Tell how many lines of the material below hold "signal". The reply is that number alone.

Stored data:
================================

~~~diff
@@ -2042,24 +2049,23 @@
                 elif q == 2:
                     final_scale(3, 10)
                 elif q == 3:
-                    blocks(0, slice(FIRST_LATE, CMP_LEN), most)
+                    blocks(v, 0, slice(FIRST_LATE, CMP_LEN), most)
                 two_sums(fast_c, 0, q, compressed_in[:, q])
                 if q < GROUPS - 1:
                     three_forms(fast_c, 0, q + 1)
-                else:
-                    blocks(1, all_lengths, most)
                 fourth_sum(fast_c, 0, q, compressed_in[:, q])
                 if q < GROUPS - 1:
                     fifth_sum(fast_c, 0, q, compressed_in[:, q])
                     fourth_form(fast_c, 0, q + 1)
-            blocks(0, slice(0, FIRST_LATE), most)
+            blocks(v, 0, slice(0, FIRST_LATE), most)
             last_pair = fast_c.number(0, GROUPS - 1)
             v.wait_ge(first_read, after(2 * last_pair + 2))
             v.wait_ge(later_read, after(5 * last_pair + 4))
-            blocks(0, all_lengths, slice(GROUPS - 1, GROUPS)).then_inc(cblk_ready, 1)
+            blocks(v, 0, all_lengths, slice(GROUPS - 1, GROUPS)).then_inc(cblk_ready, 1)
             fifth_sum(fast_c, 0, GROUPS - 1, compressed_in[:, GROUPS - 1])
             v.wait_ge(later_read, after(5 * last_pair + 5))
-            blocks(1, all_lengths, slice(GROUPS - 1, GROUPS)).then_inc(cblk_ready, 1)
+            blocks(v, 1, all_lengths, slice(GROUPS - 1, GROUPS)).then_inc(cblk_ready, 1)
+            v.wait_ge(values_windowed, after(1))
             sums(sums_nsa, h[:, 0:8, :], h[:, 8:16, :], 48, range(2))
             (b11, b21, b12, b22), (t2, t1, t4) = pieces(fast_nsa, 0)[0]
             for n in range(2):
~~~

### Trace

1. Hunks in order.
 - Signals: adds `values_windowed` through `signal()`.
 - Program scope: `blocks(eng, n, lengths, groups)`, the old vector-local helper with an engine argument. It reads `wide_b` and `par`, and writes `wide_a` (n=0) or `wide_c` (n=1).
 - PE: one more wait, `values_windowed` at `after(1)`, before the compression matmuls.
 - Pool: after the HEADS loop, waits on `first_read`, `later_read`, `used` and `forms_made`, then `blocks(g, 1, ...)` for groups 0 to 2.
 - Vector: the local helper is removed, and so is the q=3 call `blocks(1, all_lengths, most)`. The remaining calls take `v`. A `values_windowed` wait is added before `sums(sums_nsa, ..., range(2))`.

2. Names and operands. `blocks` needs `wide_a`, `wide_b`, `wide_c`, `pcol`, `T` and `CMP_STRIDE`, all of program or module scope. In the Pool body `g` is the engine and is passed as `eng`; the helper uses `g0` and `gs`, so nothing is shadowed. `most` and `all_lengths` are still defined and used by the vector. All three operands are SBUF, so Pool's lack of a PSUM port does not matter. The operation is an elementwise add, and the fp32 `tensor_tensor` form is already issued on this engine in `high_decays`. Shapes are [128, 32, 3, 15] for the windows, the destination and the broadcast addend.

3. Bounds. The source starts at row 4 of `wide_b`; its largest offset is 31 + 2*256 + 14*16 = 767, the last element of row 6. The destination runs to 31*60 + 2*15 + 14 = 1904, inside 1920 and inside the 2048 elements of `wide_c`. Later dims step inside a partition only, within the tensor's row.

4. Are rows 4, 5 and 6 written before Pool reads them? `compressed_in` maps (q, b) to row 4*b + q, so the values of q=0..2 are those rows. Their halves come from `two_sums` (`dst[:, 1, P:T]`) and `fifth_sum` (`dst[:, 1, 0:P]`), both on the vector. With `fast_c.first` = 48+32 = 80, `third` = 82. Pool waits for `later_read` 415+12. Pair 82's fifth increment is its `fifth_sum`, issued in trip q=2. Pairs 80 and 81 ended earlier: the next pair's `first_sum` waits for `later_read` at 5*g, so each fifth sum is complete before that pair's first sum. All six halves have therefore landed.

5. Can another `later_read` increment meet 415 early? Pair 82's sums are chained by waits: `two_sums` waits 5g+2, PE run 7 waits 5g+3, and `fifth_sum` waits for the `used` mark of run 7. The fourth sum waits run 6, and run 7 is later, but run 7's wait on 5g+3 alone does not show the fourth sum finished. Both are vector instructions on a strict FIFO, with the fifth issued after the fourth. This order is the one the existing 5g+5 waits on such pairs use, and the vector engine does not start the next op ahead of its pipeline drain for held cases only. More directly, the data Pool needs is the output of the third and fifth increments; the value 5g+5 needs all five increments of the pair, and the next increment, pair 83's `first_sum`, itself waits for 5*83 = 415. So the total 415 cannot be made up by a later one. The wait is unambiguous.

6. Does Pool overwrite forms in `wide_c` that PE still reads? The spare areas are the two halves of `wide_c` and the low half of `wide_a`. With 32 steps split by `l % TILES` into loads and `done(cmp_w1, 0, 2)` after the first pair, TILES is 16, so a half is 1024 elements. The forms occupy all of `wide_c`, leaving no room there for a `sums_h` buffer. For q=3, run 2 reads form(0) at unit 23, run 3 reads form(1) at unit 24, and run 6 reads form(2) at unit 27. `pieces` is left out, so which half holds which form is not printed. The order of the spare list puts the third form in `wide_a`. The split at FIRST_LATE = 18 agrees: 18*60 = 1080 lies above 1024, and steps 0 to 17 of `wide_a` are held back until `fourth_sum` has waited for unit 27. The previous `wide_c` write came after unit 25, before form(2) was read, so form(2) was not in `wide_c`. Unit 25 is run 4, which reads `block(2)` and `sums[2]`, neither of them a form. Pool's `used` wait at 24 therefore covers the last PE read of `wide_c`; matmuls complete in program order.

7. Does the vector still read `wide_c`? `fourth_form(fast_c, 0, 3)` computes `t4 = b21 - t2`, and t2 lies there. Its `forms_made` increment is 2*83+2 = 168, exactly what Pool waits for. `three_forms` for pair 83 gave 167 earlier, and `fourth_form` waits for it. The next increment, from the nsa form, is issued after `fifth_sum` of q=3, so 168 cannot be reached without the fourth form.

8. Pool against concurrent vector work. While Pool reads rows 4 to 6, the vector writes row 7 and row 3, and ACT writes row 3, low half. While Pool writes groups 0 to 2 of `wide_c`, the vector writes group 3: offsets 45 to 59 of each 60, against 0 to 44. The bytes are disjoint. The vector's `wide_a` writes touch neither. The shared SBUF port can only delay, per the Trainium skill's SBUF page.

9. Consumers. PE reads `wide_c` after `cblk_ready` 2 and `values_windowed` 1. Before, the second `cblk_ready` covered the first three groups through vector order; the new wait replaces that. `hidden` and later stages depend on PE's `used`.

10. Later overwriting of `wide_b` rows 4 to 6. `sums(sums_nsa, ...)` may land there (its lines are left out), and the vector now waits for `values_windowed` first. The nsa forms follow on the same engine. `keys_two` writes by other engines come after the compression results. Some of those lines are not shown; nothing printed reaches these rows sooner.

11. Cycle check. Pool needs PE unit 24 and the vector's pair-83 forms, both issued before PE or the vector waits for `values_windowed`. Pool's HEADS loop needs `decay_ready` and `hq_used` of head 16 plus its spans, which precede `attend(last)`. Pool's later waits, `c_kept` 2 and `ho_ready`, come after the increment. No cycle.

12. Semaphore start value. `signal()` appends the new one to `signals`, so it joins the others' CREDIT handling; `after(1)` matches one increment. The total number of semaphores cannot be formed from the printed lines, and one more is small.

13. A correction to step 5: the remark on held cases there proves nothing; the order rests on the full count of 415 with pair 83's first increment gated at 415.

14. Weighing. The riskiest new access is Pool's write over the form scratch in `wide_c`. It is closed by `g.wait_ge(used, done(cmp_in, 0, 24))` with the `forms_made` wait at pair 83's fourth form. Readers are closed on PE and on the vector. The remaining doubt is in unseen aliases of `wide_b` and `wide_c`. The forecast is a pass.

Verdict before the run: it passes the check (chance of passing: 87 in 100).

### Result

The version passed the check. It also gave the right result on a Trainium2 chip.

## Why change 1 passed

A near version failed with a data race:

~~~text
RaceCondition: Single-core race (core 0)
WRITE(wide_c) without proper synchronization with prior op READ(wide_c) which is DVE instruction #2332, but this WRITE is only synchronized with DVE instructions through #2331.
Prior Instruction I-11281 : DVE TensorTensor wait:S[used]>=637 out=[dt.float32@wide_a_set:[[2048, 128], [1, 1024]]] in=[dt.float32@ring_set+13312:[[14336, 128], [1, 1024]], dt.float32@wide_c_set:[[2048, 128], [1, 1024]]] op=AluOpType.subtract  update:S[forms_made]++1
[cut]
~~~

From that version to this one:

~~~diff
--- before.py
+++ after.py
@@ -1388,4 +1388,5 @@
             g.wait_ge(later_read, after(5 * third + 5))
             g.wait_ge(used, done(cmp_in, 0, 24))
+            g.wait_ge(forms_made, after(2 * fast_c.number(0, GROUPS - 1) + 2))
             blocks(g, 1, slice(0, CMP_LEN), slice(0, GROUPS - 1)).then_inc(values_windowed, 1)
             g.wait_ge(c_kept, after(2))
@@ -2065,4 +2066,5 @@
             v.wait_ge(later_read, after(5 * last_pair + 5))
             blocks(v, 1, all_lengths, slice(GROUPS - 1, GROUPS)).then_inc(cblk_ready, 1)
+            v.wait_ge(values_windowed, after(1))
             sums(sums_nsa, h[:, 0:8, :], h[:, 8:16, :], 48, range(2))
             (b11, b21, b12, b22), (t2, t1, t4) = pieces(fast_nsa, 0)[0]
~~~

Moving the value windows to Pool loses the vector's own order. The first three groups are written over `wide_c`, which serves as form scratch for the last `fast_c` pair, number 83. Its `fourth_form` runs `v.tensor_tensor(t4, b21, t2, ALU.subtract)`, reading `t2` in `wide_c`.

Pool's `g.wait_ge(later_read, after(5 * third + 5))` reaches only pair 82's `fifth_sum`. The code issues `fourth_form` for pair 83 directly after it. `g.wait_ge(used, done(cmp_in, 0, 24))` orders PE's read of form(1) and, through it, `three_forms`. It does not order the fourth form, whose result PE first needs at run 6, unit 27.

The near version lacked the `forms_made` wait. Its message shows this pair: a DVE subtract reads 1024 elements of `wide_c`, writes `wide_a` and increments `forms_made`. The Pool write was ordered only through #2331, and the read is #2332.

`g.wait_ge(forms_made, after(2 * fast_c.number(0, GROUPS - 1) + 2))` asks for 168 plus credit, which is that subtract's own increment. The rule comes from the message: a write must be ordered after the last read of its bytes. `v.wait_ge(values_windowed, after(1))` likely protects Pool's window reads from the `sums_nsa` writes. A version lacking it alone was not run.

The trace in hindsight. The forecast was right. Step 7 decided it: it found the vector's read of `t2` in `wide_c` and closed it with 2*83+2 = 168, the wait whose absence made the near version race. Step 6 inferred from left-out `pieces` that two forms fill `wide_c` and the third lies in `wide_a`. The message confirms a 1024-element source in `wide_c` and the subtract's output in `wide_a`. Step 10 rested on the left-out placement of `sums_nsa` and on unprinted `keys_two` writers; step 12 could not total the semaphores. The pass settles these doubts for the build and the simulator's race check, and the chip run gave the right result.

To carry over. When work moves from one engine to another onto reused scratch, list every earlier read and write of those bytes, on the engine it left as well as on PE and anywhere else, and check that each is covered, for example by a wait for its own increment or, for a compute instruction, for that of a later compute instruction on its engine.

================================

Task solution:
2